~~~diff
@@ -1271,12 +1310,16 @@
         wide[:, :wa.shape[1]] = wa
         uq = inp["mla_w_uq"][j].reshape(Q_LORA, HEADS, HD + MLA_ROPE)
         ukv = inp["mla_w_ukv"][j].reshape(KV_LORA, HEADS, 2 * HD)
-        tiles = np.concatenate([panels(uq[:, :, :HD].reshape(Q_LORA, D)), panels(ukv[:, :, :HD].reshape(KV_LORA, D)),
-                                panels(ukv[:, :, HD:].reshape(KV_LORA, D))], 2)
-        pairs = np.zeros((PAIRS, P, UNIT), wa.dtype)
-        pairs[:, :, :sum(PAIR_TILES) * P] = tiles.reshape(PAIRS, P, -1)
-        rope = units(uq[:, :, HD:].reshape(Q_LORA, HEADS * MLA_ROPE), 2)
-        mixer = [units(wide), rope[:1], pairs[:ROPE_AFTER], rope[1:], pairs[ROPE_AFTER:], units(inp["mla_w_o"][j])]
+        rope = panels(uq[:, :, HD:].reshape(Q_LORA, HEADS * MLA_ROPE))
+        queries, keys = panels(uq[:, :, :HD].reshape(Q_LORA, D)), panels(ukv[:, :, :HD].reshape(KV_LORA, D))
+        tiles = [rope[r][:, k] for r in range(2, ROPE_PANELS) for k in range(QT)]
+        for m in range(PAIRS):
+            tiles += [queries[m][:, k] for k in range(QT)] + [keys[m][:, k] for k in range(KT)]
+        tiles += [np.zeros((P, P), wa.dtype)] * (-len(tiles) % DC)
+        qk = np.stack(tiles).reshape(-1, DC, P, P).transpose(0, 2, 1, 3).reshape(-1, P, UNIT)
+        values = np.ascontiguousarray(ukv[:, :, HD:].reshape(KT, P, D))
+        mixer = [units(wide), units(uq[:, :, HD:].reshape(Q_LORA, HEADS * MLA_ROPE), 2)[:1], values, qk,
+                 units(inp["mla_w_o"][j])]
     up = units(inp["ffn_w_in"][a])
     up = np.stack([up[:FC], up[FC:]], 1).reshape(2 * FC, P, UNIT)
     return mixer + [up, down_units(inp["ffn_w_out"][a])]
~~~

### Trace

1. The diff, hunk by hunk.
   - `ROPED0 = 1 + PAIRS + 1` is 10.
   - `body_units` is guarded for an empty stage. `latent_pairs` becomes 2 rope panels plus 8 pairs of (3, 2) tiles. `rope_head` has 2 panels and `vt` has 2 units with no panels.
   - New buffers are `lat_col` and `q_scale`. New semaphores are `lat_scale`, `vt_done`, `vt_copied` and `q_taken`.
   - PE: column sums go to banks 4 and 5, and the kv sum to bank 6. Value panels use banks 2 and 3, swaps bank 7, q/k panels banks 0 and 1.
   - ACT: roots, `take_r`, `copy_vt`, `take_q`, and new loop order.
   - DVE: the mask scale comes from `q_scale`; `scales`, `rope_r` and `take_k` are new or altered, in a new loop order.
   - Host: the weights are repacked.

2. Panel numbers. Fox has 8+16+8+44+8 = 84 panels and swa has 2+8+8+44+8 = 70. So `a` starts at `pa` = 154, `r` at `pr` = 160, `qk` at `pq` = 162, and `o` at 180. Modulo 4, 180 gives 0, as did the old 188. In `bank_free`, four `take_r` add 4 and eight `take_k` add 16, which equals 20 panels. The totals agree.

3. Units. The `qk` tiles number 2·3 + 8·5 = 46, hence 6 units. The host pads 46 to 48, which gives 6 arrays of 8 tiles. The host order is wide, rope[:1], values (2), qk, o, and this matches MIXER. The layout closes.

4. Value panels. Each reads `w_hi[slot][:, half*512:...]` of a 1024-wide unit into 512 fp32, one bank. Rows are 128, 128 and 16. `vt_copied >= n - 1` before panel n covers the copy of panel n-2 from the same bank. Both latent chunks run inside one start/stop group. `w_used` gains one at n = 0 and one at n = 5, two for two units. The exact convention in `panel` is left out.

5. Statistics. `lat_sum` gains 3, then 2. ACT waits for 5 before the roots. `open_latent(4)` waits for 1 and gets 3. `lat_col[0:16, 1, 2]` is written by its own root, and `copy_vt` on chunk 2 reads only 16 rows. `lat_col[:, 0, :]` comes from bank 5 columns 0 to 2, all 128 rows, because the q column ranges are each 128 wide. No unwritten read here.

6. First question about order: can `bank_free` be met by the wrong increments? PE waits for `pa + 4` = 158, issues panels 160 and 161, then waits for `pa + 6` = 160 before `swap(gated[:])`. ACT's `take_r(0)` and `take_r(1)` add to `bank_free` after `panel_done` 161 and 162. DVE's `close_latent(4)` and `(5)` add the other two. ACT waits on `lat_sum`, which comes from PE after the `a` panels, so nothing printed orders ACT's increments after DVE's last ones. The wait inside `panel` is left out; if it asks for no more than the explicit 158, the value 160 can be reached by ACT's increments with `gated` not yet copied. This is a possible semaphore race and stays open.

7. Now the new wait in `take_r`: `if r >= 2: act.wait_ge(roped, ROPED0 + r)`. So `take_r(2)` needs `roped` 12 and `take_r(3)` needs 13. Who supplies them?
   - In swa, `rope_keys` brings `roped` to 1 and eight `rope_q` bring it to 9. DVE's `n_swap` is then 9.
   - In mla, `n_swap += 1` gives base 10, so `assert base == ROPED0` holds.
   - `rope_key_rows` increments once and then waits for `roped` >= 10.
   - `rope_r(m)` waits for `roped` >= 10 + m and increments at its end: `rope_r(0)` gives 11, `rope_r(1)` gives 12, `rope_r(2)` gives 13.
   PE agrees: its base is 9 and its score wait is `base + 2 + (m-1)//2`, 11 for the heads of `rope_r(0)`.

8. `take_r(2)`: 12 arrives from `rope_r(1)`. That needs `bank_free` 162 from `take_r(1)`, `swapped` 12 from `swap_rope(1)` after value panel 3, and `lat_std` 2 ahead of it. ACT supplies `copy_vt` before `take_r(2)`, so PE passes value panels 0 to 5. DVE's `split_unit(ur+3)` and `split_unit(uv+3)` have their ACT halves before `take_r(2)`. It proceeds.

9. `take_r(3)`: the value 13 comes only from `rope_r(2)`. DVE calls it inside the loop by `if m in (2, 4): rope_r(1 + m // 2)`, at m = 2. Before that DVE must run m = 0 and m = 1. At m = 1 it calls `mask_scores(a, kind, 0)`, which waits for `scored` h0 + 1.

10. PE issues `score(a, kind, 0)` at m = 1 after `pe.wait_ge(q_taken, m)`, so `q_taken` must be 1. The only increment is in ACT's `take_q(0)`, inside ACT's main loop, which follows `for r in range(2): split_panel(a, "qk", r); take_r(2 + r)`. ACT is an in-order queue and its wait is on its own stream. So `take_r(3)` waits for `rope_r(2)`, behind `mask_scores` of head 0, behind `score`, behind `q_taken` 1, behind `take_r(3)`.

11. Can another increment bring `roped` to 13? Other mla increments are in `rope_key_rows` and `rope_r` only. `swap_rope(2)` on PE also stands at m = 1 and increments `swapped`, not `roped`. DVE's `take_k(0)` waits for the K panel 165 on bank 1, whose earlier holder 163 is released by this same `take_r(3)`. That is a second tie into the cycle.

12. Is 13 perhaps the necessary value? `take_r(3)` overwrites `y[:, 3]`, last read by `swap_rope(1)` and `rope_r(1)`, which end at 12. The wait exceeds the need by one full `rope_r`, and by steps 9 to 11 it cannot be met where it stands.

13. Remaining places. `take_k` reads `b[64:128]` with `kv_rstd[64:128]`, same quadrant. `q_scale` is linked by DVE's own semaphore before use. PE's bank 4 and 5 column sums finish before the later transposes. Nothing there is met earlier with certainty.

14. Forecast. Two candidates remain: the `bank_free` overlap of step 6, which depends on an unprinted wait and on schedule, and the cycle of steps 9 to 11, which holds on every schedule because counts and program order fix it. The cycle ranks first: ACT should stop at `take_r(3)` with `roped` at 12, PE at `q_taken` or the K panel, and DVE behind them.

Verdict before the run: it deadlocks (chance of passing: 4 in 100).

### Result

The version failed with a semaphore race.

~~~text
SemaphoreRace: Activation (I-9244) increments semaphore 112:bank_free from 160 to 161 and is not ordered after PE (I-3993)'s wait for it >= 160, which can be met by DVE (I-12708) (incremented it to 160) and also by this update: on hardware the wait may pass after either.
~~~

▬▬▬▬▬▬▬▬▬▬

In the material above, locate the line containing "3. Units. The" and the line containing "unwritten read here.". Transcribe exactly those two lines and every line between them, and nothing more.

3. Units. The `qk` tiles number 2·3 + 8·5 = 46, hence 6 units. The host pads 46 to 48, which gives 6 arrays of 8 tiles. The host order is wide, rope[:1], values (2), qk, o, and this matches MIXER. The layout closes.

4. Value panels. Each reads `w_hi[slot][:, half*512:...]` of a 1024-wide unit into 512 fp32, one bank. Rows are 128, 128 and 16. `vt_copied >= n - 1` before panel n covers the copy of panel n-2 from the same bank. Both latent chunks run inside one start/stop group. `w_used` gains one at n = 0 and one at n = 5, two for two units. The exact convention in `panel` is left out.

5. Statistics. `lat_sum` gains 3, then 2. ACT waits for 5 before the roots. `open_latent(4)` waits for 1 and gets 3. `lat_col[0:16, 1, 2]` is written by its own root, and `copy_vt` on chunk 2 reads only 16 rows. `lat_col[:, 0, :]` comes from bank 5 columns 0 to 2, all 128 rows, because the q column ranges are each 128 wide. No unwritten read here.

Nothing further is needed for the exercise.